• _Exercise_: A stretch of the entries below is to be set down exactly, running from the line with "DVE reads a" through the line with "4. First block, waits.", both included, and no other line.

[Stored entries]
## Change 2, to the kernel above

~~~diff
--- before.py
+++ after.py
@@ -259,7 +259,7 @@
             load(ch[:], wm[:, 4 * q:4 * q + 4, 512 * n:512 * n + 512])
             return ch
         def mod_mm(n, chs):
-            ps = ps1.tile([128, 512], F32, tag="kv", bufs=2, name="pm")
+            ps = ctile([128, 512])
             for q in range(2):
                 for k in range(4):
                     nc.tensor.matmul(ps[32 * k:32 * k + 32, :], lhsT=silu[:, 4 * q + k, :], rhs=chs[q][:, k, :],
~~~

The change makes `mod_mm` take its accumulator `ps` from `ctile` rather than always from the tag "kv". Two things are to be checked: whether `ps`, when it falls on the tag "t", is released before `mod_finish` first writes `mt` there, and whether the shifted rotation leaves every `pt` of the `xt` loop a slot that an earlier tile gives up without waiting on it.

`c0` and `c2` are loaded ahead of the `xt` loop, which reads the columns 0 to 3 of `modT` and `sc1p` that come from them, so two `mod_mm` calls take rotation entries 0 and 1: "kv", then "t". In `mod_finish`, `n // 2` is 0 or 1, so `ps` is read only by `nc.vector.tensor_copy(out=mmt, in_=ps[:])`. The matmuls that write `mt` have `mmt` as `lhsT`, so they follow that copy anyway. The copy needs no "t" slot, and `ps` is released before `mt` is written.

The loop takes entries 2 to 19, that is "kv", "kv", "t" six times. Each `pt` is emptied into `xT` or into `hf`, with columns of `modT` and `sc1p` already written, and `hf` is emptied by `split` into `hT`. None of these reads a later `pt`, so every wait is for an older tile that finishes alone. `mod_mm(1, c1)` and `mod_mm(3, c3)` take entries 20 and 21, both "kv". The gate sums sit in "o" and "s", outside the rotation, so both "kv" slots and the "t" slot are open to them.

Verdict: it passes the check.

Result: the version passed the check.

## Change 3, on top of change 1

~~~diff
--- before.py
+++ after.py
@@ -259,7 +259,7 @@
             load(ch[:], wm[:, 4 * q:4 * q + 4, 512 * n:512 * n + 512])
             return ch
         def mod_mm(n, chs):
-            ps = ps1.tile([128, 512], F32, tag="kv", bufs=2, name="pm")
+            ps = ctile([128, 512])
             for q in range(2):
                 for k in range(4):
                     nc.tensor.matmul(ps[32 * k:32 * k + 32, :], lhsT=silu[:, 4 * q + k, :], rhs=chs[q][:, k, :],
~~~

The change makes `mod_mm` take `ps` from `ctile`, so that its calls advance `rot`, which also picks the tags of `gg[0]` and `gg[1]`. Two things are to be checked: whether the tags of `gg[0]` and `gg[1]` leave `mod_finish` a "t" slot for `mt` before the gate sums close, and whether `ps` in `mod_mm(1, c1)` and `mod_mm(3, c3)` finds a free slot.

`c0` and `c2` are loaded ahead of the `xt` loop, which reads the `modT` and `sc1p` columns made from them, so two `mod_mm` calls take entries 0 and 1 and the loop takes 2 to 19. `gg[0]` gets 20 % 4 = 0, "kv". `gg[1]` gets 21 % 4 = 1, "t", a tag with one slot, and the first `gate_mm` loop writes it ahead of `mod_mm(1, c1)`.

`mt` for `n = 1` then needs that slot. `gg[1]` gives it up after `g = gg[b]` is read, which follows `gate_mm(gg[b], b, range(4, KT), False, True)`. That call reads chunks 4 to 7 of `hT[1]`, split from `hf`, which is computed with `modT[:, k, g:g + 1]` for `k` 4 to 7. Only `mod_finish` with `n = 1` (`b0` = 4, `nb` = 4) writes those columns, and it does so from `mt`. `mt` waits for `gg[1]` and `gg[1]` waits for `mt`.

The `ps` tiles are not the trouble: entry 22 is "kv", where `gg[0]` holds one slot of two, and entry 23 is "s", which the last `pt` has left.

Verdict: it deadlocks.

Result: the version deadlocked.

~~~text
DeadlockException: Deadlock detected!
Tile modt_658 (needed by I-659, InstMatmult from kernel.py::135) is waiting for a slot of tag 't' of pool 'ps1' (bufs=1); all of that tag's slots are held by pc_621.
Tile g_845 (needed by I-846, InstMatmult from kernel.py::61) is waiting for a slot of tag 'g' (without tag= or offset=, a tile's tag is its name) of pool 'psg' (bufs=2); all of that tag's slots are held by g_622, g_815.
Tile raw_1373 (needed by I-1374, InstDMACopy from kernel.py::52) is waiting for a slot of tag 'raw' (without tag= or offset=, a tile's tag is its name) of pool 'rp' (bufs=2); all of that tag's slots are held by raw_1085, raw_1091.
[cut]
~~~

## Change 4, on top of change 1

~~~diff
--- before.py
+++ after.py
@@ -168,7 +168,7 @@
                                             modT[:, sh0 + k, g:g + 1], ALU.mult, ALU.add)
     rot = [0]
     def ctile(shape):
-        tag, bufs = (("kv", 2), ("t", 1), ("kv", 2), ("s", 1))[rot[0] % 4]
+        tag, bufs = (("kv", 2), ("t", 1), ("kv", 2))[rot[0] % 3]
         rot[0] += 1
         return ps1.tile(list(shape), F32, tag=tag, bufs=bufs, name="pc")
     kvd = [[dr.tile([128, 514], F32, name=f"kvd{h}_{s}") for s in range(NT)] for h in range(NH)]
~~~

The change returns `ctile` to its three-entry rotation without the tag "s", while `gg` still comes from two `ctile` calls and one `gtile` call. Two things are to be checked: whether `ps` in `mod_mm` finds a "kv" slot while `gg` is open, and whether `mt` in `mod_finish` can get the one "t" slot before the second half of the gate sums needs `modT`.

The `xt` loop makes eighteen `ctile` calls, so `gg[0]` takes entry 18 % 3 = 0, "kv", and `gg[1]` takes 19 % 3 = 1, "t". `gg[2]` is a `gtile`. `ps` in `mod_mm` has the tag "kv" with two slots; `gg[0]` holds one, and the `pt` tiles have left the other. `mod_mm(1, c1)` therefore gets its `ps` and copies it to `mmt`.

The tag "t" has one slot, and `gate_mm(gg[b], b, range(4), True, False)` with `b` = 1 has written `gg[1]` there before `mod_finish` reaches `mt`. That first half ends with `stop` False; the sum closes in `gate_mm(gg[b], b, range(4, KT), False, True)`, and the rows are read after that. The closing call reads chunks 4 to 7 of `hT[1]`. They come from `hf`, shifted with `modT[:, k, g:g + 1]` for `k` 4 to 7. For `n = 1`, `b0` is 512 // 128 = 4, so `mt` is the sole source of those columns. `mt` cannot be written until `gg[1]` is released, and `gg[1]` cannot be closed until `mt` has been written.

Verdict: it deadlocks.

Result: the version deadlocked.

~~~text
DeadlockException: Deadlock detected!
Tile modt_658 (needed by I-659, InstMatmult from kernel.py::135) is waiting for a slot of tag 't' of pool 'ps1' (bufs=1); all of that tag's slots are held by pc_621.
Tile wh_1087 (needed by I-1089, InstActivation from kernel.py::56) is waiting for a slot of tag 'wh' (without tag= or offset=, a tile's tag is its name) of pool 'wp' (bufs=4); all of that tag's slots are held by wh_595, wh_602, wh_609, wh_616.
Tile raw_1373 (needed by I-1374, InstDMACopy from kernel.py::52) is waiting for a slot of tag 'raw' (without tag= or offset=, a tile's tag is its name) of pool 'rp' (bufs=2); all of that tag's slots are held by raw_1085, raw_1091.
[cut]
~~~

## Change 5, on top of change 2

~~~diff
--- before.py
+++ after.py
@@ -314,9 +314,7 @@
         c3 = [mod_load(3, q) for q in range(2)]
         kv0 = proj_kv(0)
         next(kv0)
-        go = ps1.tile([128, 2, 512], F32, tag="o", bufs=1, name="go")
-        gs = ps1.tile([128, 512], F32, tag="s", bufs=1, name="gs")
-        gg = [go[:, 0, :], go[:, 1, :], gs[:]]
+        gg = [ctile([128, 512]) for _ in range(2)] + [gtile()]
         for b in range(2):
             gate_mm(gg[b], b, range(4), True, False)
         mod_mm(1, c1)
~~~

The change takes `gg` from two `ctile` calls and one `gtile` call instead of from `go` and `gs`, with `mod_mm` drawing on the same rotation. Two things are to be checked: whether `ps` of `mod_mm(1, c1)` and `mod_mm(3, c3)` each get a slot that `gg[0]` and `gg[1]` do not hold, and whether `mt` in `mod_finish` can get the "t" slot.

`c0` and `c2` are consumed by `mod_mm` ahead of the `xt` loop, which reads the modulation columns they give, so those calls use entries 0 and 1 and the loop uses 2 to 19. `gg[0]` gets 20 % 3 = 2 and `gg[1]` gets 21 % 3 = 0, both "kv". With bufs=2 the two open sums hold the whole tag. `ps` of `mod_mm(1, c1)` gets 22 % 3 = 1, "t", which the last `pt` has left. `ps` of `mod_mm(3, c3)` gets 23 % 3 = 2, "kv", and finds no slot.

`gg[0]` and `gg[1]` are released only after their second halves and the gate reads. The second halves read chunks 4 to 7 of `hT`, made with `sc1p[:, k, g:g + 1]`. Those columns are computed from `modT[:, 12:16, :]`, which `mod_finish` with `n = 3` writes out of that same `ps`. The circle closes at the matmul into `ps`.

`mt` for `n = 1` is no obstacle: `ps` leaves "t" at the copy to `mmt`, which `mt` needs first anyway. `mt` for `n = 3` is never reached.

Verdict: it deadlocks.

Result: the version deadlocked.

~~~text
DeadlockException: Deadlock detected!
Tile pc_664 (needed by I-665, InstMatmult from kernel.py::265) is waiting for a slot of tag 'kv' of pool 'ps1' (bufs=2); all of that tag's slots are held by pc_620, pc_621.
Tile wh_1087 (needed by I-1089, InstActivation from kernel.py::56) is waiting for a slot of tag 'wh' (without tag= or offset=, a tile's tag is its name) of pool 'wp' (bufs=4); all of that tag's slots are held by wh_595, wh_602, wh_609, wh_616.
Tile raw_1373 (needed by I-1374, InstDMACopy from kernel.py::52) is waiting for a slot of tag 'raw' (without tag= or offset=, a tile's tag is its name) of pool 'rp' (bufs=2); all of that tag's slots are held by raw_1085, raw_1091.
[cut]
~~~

--

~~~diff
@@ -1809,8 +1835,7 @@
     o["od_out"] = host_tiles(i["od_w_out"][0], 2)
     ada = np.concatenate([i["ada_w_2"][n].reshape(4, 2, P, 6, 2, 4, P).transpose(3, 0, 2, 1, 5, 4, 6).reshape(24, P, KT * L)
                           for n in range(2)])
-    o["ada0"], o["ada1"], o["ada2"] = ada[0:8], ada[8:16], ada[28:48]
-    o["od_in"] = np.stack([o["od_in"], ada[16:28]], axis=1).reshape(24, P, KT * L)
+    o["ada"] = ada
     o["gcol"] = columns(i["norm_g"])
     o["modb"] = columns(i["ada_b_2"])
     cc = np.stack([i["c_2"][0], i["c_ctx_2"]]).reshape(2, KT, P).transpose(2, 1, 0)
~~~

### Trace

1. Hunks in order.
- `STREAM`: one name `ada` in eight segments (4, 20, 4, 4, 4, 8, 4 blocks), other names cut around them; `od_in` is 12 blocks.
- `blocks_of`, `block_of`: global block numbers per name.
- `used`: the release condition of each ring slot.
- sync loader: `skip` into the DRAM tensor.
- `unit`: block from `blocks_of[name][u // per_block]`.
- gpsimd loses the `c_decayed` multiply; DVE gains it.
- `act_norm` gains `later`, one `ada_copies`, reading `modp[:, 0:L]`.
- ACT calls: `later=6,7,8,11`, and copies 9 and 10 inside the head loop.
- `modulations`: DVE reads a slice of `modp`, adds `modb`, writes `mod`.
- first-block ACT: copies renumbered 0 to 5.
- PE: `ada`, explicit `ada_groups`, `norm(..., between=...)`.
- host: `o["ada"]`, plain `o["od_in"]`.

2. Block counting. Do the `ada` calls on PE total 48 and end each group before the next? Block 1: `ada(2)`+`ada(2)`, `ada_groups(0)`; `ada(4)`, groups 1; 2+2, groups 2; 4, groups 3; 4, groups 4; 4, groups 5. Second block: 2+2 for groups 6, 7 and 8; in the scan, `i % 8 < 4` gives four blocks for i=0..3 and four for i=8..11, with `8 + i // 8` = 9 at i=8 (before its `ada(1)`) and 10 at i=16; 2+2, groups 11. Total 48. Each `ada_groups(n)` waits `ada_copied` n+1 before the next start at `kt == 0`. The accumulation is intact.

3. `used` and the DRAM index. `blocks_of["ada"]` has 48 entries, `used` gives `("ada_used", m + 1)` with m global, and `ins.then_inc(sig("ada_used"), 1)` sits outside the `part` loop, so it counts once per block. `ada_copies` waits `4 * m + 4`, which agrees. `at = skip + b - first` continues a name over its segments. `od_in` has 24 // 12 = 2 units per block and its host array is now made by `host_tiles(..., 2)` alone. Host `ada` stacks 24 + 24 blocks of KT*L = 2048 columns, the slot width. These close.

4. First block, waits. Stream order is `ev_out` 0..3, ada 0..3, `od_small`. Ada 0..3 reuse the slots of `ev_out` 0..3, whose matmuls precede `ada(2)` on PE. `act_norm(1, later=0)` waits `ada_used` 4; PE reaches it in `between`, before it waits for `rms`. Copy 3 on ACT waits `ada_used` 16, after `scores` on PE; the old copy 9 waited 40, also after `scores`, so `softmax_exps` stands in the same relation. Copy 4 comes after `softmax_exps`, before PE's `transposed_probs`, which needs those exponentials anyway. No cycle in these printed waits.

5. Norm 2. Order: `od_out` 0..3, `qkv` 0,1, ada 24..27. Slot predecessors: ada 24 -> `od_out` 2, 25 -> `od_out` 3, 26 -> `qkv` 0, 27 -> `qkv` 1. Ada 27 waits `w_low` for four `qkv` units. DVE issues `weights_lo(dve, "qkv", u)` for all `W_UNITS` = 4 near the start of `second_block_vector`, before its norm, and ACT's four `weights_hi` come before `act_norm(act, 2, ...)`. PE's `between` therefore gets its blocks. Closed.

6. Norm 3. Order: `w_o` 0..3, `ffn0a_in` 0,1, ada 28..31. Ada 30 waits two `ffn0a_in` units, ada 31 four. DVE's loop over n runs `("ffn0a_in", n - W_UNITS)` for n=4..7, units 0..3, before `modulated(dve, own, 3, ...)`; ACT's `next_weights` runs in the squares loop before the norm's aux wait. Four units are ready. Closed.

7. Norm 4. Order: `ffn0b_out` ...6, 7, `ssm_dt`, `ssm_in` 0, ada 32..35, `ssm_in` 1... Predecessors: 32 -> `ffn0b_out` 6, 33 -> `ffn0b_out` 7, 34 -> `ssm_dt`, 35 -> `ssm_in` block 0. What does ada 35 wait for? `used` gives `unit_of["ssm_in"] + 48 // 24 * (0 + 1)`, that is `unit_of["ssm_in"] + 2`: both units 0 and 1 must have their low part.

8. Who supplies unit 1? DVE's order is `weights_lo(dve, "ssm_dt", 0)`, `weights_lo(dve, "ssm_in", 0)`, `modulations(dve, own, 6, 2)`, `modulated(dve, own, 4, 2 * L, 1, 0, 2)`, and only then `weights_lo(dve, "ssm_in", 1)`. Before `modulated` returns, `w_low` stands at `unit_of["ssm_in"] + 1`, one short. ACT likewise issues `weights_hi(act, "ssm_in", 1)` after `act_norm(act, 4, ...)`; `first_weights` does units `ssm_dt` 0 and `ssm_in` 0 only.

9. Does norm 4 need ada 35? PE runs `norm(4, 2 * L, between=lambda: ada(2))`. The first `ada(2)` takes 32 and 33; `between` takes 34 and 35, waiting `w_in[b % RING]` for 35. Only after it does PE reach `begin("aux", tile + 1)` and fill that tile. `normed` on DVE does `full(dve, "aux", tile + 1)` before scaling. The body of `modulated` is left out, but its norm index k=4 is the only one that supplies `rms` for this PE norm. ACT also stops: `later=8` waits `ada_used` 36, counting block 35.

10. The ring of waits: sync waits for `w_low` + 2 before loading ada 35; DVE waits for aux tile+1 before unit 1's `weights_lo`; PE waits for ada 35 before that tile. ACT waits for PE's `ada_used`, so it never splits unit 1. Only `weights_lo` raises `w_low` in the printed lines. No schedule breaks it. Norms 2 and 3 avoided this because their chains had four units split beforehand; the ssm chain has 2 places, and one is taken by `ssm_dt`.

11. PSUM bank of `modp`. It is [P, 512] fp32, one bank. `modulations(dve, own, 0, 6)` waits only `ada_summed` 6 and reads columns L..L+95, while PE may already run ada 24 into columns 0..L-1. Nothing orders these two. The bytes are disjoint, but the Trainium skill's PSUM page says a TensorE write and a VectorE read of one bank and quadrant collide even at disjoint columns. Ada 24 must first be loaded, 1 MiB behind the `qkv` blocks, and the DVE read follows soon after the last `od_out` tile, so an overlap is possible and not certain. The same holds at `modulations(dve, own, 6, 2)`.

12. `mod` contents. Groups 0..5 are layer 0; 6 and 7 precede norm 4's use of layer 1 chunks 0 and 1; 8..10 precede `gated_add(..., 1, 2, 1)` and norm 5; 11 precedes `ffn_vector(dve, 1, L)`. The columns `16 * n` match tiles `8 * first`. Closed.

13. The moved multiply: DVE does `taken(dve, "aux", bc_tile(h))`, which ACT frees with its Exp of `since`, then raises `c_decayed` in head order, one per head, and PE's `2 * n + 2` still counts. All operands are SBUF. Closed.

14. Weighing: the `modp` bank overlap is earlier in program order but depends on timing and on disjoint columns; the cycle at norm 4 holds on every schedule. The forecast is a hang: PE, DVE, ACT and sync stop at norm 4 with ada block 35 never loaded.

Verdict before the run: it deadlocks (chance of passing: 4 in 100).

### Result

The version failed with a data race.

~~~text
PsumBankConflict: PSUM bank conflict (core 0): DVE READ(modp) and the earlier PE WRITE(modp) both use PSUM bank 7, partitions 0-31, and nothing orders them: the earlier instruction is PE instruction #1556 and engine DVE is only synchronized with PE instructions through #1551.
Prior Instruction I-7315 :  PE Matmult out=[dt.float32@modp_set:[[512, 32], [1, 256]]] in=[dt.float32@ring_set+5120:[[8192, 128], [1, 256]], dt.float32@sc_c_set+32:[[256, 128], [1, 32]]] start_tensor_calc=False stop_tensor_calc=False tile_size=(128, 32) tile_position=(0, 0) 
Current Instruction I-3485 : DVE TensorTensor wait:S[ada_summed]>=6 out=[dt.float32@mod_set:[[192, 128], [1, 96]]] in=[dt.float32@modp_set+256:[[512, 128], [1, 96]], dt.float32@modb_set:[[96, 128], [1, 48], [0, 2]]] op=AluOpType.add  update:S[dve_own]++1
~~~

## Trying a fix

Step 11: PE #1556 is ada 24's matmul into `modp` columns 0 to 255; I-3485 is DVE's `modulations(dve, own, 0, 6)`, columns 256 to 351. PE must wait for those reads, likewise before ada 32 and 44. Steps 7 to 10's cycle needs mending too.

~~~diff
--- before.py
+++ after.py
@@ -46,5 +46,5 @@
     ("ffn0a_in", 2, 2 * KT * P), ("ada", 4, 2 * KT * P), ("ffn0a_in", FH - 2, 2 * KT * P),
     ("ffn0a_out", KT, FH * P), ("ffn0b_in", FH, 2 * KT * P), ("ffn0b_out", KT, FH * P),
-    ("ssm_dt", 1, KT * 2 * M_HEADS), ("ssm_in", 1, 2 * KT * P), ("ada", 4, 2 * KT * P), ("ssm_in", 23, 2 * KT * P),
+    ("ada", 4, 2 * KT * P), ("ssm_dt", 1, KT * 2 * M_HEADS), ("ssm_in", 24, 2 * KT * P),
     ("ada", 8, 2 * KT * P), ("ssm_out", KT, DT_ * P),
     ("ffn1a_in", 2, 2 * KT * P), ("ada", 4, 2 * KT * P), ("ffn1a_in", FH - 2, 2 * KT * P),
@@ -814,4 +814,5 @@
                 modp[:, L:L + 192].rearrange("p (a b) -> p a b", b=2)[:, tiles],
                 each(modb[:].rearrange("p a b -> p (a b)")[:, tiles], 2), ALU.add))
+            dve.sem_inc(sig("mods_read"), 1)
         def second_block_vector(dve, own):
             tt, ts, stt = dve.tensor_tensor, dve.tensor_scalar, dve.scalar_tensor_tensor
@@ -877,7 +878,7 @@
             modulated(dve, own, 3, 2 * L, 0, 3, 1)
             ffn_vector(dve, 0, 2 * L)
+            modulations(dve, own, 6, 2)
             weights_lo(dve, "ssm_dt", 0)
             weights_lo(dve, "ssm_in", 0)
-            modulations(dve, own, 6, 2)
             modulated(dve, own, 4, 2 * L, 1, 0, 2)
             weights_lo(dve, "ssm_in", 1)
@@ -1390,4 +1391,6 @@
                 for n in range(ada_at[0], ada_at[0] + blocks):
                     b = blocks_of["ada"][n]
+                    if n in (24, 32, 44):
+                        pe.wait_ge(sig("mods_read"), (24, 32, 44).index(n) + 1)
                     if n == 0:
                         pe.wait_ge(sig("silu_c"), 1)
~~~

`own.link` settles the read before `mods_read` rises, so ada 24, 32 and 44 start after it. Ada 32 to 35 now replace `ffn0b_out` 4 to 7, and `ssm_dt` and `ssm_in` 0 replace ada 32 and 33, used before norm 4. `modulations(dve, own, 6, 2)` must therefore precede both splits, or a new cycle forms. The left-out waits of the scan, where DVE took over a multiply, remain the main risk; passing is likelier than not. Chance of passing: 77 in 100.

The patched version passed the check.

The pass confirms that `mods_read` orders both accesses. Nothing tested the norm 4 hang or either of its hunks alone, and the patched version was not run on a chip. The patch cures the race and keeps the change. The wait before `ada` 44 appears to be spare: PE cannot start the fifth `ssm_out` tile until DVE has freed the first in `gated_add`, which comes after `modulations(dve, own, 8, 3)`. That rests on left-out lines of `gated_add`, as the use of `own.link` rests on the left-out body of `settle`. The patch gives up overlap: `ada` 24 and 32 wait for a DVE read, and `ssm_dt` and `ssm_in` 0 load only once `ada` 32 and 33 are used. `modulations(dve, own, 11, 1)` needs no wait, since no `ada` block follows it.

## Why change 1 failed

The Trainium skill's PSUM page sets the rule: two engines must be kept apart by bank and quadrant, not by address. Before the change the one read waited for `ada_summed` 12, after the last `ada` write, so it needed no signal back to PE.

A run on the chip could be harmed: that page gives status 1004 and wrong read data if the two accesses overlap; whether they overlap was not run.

---

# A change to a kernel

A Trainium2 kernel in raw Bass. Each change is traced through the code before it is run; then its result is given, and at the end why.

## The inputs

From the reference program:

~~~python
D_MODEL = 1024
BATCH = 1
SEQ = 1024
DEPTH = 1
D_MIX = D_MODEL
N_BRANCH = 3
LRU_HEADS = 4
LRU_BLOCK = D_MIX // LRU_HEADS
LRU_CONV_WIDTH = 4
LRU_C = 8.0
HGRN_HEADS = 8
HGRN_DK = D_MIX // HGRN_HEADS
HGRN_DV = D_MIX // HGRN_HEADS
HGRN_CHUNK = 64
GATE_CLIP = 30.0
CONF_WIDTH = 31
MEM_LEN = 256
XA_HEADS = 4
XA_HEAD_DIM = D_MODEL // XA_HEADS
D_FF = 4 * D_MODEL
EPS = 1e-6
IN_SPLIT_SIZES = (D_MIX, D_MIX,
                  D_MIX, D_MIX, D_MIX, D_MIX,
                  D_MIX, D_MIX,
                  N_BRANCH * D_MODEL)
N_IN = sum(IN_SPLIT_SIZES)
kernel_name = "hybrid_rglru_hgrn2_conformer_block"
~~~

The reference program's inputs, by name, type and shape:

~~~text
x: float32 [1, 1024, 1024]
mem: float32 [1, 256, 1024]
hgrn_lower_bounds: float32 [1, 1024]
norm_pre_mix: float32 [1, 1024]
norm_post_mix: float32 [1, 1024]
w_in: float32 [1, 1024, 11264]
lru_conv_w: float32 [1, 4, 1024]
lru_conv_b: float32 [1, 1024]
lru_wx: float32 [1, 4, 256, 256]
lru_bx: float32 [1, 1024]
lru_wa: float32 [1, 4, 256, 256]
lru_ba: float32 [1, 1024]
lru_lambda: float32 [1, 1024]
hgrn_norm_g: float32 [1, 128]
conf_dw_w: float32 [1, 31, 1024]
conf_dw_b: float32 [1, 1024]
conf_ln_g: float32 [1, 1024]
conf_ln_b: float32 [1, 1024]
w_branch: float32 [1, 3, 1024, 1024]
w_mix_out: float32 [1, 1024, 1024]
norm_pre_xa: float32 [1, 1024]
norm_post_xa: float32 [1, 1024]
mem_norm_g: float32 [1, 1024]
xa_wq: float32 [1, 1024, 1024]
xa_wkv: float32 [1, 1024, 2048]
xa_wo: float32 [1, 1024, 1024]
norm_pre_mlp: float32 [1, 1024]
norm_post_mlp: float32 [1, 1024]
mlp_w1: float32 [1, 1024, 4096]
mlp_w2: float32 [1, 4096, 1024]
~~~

• _Exercise solution_:
- `modulations`: DVE reads a slice of `modp`, adds `modb`, writes `mod`.
- first-block ACT: copies renumbered 0 to 5.
- PE: `ada`, explicit `ada_groups`, `norm(..., between=...)`.
- host: `o["ada"]`, plain `o["od_in"]`.

2. Block counting. Do the `ada` calls on PE total 48 and end each group before the next? Block 1: `ada(2)`+`ada(2)`, `ada_groups(0)`; `ada(4)`, groups 1; 2+2, groups 2; 4, groups 3; 4, groups 4; 4, groups 5. Second block: 2+2 for groups 6, 7 and 8; in the scan, `i % 8 < 4` gives four blocks for i=0..3 and four for i=8..11, with `8 + i // 8` = 9 at i=8 (before its `ada(1)`) and 10 at i=16; 2+2, groups 11. Total 48. Each `ada_groups(n)` waits `ada_copied` n+1 before the next start at `kt == 0`. The accumulation is intact.

3. `used` and the DRAM index. `blocks_of["ada"]` has 48 entries, `used` gives `("ada_used", m + 1)` with m global, and `ins.then_inc(sig("ada_used"), 1)` sits outside the `part` loop, so it counts once per block. `ada_copies` waits `4 * m + 4`, which agrees. `at = skip + b - first` continues a name over its segments. `od_in` has 24 // 12 = 2 units per block and its host array is now made by `host_tiles(..., 2)` alone. Host `ada` stacks 24 + 24 blocks of KT*L = 2048 columns, the slot width. These close.

4. First block, waits. Stream order is `ev_out` 0..3, ada 0..3, `od_small`. Ada 0..3 reuse the slots of `ev_out` 0..3, whose matmuls precede `ada(2)` on PE. `act_norm(1, later=0)` waits `ada_used` 4; PE reaches it in `between`, before it waits for `rms`. Copy 3 on ACT waits `ada_used` 16, after `scores` on PE; the old copy 9 waited 40, also after `scores`, so `softmax_exps` stands in the same relation. Copy 4 comes after `softmax_exps`, before PE's `transposed_probs`, which needs those exponentials anyway. No cycle in these printed waits.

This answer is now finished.